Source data
== Segment start ==

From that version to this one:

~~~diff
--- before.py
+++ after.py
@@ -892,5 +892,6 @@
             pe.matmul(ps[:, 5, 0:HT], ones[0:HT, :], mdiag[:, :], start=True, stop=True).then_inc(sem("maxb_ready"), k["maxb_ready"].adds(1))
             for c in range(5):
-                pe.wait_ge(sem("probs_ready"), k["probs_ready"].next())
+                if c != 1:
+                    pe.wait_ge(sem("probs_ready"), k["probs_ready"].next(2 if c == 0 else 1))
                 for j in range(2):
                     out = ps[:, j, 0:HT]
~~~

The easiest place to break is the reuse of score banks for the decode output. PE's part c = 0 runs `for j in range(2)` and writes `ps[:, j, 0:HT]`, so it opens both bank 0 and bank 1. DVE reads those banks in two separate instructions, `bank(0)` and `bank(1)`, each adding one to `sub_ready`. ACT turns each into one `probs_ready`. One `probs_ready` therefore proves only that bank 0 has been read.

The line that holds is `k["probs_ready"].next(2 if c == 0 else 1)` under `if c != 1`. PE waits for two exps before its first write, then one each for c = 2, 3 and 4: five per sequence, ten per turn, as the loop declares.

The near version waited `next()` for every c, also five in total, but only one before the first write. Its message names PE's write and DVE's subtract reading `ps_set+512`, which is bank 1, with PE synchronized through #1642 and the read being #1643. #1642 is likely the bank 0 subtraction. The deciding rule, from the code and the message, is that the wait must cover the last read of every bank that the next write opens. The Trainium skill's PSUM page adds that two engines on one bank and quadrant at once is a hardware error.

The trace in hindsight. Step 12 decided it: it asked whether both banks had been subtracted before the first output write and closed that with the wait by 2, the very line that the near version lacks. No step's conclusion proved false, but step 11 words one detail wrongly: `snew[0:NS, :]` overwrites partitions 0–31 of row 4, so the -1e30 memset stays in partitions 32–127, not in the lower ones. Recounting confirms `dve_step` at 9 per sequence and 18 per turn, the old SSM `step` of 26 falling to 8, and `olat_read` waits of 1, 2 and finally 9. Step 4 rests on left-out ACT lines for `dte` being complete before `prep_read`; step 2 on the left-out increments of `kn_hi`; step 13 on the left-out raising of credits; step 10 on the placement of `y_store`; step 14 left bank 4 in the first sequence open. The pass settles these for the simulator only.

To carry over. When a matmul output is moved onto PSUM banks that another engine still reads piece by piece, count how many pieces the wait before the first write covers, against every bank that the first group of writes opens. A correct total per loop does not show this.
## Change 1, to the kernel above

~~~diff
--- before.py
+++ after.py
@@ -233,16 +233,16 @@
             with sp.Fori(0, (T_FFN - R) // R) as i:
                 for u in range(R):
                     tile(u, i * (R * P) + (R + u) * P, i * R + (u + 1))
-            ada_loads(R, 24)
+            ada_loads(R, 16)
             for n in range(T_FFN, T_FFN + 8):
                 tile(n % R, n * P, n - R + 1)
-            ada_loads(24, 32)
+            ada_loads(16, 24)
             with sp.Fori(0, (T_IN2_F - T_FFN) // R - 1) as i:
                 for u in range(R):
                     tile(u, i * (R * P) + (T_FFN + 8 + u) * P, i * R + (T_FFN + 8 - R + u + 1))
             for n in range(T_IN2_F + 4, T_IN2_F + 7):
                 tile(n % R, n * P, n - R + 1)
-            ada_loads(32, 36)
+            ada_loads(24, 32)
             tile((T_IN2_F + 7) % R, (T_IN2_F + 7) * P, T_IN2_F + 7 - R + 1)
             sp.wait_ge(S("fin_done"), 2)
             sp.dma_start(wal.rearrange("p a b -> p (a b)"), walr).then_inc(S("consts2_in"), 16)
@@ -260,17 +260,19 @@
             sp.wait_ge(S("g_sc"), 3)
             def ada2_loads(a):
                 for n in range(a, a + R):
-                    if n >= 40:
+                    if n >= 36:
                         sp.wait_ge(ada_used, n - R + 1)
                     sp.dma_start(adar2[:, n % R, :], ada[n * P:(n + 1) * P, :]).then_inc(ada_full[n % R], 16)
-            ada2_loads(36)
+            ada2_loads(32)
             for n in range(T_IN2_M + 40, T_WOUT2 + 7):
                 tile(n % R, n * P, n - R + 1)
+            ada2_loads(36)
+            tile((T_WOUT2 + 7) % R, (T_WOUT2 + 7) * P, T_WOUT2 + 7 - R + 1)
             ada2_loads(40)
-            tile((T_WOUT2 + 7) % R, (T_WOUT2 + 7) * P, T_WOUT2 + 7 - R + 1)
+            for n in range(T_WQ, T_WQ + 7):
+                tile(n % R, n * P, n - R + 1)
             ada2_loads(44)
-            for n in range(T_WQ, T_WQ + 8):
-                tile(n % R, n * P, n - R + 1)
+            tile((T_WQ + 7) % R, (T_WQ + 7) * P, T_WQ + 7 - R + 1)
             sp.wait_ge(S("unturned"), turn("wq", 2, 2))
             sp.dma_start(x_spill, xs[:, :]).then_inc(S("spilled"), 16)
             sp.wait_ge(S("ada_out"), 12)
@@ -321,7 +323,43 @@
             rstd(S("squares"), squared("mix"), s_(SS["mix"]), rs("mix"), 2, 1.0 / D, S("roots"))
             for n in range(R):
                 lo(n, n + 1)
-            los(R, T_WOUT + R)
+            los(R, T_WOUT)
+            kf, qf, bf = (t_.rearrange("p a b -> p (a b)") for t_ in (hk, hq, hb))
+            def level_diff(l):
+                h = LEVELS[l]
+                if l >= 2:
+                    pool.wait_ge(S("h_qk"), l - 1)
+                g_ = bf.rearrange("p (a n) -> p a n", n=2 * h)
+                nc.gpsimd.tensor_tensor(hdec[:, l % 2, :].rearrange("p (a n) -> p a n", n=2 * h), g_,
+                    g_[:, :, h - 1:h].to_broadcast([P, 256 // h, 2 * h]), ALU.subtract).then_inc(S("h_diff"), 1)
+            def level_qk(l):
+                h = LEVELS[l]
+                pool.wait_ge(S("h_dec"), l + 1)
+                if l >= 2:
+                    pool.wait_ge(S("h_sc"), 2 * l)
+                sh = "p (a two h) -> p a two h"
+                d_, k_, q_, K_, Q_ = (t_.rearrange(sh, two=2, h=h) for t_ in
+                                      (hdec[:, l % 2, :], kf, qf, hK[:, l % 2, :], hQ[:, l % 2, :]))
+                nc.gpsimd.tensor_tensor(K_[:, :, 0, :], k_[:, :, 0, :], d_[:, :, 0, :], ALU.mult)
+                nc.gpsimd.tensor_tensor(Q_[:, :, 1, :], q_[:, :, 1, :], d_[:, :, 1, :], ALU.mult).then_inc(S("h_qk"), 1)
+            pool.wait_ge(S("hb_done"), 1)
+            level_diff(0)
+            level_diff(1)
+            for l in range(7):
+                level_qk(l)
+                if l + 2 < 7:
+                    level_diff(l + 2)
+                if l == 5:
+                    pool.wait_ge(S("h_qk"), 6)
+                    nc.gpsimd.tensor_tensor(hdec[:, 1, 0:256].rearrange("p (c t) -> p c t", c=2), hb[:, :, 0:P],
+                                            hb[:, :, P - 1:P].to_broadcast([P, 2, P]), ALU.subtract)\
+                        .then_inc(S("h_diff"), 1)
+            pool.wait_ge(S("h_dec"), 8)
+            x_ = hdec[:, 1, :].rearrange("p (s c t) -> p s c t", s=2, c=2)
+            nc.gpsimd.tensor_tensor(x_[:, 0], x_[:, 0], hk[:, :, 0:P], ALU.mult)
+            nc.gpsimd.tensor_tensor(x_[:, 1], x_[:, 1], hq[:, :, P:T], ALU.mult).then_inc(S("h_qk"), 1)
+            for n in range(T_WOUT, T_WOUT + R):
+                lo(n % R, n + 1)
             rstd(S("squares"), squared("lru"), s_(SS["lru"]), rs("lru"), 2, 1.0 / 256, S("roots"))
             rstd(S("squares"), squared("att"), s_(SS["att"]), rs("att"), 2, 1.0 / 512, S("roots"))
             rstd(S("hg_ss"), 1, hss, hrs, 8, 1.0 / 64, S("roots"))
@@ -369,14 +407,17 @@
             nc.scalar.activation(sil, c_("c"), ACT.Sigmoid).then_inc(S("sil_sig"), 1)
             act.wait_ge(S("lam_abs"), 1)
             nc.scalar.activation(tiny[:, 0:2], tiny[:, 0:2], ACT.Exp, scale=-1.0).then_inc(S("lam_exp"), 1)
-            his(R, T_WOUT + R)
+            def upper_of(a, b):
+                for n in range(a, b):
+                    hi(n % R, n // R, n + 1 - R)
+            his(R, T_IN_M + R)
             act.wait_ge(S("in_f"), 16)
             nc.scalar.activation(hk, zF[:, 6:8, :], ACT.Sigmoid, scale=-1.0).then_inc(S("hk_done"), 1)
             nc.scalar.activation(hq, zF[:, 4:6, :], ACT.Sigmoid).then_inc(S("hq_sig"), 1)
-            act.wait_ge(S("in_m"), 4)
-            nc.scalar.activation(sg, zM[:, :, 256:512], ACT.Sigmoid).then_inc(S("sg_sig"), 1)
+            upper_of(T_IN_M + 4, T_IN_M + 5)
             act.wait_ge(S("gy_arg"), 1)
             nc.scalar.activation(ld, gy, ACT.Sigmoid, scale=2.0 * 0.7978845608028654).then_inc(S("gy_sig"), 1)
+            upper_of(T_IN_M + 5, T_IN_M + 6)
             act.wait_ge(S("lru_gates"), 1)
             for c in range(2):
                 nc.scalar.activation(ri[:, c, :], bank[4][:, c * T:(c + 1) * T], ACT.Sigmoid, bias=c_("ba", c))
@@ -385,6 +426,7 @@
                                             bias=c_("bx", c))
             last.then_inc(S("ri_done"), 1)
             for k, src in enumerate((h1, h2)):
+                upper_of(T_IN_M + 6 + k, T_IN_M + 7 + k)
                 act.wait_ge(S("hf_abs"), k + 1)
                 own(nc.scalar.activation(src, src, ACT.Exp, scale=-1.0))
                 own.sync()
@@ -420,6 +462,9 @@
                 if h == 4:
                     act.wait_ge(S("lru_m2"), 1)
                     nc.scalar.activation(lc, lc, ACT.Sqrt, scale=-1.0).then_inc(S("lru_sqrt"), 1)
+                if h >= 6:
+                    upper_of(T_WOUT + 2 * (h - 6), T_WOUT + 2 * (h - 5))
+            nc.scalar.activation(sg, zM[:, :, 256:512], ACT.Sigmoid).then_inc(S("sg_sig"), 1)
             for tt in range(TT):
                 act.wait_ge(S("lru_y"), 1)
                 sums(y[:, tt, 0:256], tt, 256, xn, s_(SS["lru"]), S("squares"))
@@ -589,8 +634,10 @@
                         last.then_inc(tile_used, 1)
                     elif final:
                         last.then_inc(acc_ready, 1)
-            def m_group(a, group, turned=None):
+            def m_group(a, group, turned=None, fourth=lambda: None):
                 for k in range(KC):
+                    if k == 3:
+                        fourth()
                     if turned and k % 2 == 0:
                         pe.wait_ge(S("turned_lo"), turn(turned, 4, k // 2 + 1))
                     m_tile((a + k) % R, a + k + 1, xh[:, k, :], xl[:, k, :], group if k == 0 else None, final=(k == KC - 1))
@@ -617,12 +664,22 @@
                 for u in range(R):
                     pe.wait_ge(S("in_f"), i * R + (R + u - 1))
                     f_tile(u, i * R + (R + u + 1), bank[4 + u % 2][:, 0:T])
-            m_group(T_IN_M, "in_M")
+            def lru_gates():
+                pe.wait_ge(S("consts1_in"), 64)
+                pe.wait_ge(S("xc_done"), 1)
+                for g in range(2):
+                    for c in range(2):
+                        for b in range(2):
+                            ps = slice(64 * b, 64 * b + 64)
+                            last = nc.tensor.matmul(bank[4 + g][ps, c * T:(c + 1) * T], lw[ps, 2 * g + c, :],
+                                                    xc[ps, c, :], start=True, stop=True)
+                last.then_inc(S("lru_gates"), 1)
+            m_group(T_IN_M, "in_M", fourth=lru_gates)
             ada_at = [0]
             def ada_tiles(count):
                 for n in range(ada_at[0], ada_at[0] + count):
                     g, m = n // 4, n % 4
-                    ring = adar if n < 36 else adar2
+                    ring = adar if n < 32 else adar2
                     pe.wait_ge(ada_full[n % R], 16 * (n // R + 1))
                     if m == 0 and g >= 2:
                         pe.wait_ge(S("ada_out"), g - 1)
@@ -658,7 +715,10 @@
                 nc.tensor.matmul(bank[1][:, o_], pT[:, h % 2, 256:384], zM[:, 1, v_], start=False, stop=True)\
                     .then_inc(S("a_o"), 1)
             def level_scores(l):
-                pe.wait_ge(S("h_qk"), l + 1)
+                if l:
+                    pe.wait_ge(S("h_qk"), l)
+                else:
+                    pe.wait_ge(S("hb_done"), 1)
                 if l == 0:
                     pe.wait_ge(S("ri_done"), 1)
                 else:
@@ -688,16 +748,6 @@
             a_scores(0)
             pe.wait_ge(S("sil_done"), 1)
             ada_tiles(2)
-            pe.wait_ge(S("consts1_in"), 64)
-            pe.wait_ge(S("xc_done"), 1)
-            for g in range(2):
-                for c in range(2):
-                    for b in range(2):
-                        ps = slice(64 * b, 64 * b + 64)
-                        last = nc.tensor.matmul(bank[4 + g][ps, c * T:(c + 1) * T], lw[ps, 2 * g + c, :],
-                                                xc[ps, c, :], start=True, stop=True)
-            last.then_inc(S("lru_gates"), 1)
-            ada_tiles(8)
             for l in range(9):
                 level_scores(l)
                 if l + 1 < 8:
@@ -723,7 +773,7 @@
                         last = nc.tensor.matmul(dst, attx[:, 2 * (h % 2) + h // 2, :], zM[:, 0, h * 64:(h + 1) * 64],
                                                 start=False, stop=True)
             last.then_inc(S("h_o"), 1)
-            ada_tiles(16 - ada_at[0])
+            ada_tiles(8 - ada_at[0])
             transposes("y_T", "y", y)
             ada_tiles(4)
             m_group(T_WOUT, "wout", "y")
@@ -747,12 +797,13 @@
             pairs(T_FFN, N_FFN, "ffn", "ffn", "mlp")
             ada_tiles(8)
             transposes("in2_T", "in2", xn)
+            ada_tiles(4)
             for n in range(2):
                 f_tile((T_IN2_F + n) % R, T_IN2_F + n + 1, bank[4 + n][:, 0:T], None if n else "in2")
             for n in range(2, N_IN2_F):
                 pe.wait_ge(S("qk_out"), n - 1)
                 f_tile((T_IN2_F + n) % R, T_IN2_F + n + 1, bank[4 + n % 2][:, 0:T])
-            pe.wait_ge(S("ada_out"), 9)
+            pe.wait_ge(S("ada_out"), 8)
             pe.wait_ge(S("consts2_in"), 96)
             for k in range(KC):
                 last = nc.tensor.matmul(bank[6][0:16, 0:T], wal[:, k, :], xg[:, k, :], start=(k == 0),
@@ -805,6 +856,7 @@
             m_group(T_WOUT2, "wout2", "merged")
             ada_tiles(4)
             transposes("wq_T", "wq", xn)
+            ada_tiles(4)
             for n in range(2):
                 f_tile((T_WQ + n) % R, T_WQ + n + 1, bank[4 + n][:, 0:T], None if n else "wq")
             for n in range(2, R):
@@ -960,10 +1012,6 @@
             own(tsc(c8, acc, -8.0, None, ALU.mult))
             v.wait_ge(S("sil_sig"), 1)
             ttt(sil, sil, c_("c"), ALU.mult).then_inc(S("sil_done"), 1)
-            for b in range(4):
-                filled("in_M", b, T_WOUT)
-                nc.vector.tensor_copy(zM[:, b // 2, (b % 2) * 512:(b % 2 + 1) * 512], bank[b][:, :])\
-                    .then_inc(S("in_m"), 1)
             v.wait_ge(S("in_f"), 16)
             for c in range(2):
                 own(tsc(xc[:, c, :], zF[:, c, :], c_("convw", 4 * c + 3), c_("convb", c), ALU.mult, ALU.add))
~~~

== Segment end ==

# [Task instructions]
Taking the line containing "k, :], start=(k" as the first, please return it and every line after it through the end of the entries, exactly and only those.

# [The answer]
                 last = nc.tensor.matmul(bank[6][0:16, 0:T], wal[:, k, :], xg[:, k, :], start=(k == 0),
@@ -805,6 +856,7 @@
             m_group(T_WOUT2, "wout2", "merged")
             ada_tiles(4)
             transposes("wq_T", "wq", xn)
+            ada_tiles(4)
             for n in range(2):
                 f_tile((T_WQ + n) % R, T_WQ + n + 1, bank[4 + n][:, 0:T], None if n else "wq")
             for n in range(2, R):
@@ -960,10 +1012,6 @@
             own(tsc(c8, acc, -8.0, None, ALU.mult))
             v.wait_ge(S("sil_sig"), 1)
             ttt(sil, sil, c_("c"), ALU.mult).then_inc(S("sil_done"), 1)
-            for b in range(4):
-                filled("in_M", b, T_WOUT)
-                nc.vector.tensor_copy(zM[:, b // 2, (b % 2) * 512:(b % 2 + 1) * 512], bank[b][:, :])\
-                    .then_inc(S("in_m"), 1)
             v.wait_ge(S("in_f"), 16)
             for c in range(2):
                 own(tsc(xc[:, c, :], zF[:, c, :], c_("convw", 4 * c + 3), c_("convb", c), ALU.mult, ALU.add))
~~~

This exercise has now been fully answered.